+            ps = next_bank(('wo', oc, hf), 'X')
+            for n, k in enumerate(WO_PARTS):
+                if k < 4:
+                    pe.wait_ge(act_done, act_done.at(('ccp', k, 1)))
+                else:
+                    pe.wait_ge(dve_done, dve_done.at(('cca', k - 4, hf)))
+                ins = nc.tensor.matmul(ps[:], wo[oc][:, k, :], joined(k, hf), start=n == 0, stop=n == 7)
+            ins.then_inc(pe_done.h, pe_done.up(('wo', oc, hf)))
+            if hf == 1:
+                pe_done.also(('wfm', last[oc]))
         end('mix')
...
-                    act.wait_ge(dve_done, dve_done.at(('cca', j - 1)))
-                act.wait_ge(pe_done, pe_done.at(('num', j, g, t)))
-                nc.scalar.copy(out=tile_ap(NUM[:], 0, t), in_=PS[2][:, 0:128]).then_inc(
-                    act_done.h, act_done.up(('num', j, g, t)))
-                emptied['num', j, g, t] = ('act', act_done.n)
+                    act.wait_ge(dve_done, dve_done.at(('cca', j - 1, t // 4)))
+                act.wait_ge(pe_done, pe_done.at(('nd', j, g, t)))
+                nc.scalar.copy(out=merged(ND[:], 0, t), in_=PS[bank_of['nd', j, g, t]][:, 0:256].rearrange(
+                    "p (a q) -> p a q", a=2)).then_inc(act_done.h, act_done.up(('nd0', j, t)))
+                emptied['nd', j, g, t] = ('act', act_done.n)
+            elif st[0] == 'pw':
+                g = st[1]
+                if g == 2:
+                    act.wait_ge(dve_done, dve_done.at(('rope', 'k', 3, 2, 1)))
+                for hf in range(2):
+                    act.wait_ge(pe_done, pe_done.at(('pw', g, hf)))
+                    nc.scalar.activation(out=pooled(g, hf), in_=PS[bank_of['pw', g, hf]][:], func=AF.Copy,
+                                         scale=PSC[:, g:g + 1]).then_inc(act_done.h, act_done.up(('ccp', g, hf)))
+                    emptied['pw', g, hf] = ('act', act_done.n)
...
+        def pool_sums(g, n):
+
==*==
• **Problem to solve**: Extract every line from the one containing "pe_done.at(('pw', g, hf)))" to the end of the entries, including both of those lines, exactly as given and with nothing added.

• **Finished task**:
+                    act.wait_ge(pe_done, pe_done.at(('pw', g, hf)))
+                    nc.scalar.activation(out=pooled(g, hf), in_=PS[bank_of['pw', g, hf]][:], func=AF.Copy,
+                                         scale=PSC[:, g:g + 1]).then_inc(act_done.h, act_done.up(('ccp', g, hf)))
+                    emptied['pw', g, hf] = ('act', act_done.n)
...
+        def pool_sums(g, n):
+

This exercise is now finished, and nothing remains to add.